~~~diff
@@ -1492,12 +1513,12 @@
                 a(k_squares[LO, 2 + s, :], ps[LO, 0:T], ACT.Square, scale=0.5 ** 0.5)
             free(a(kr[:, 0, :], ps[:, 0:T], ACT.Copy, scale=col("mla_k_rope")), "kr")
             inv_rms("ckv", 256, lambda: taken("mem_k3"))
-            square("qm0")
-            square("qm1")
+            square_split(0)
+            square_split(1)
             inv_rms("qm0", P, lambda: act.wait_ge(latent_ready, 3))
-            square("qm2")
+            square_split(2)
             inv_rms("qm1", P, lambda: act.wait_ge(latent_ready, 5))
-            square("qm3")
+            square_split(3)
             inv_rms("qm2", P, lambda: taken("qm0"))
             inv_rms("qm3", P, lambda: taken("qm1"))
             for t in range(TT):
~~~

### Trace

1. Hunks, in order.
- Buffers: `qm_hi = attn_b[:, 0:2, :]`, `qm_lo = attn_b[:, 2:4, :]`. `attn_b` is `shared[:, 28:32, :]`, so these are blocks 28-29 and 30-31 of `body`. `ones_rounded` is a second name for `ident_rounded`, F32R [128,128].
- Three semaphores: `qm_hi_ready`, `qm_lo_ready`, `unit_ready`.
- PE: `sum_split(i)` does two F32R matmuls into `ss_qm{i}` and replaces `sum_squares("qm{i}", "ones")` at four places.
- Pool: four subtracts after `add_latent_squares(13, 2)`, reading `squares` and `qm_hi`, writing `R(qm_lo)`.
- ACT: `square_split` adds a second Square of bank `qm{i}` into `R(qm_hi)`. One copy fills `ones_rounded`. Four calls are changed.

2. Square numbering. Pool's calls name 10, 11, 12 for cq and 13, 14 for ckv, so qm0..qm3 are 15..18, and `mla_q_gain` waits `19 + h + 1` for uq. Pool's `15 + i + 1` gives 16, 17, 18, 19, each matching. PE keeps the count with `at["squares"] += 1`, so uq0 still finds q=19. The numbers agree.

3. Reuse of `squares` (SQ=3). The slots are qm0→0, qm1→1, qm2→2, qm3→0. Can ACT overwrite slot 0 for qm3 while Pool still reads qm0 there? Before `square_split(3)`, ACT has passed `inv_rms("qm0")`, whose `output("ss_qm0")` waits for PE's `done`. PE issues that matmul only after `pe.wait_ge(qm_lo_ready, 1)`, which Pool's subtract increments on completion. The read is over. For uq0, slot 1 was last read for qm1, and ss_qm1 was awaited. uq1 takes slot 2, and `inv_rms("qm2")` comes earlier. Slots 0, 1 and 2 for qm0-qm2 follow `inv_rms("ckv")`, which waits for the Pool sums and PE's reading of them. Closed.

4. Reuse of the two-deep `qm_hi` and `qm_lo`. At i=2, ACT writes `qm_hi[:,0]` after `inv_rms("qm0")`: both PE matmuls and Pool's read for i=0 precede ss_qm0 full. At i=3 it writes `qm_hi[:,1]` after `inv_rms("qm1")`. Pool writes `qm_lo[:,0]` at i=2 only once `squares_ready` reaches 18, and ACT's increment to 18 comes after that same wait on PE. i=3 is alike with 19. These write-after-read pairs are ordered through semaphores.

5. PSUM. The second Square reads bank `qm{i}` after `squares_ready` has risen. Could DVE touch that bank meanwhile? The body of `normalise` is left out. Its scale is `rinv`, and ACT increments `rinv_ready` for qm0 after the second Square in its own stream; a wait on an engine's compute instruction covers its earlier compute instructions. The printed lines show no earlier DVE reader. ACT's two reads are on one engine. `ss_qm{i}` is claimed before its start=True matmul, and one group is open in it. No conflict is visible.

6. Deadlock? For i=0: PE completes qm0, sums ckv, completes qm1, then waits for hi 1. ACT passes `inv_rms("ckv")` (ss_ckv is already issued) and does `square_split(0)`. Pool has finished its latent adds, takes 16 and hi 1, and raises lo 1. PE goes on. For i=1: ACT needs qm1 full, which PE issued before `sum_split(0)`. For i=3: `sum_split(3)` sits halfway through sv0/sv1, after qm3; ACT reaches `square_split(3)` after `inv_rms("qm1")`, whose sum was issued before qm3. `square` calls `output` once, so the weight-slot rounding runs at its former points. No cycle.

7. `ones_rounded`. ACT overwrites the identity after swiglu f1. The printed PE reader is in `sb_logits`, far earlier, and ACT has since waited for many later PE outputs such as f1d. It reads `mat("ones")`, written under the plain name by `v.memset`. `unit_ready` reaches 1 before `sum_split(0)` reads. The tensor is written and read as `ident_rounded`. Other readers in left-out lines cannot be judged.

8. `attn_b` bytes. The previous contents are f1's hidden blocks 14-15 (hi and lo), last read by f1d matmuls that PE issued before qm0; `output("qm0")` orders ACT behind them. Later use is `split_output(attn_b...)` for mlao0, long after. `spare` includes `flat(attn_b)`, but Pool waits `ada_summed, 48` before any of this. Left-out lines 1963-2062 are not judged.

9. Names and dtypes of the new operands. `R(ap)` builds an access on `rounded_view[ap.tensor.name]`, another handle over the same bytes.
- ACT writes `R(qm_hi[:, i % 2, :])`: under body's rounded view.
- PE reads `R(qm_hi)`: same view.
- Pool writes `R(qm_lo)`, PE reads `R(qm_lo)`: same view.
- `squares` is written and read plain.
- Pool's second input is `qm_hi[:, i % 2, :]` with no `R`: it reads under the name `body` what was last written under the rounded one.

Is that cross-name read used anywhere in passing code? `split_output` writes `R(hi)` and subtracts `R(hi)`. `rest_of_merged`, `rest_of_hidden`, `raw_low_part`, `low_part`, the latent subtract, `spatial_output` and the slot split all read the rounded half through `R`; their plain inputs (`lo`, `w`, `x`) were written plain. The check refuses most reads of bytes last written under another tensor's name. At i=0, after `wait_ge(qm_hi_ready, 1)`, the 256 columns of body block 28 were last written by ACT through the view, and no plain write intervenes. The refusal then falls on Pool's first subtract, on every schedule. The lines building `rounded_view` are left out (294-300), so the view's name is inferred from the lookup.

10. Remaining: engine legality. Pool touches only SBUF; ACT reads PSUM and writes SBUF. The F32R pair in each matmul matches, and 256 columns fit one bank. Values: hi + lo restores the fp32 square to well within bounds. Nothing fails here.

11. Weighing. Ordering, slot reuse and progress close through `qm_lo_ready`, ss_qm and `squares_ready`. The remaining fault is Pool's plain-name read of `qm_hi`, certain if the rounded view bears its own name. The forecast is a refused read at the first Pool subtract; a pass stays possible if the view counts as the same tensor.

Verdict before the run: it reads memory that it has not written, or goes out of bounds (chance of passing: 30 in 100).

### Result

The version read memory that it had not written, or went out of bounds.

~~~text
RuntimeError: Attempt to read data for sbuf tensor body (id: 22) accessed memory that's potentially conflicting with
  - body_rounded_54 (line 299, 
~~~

-- Exercise instructions --
Beginning with the line in which "11. Weighing. Ordering, slot" appears, set down each line through the last one in the listing, unchanged and with no extras.

-- Solution to the exercise --
11. Weighing. Ordering, slot reuse and progress close through `qm_lo_ready`, ss_qm and `squares_ready`. The remaining fault is Pool's plain-name read of `qm_hi`, certain if the rounded view bears its own name. The forecast is a refused read at the first Pool subtract; a pass stays possible if the view counts as the same tensor.

Verdict before the run: it reads memory that it has not written, or goes out of bounds (chance of passing: 30 in 100).

### Result

The version read memory that it had not written, or went out of bounds.

~~~text
RuntimeError: Attempt to read data for sbuf tensor body (id: 22) accessed memory that's potentially conflicting with
  - body_rounded_54 (line 299, 
~~~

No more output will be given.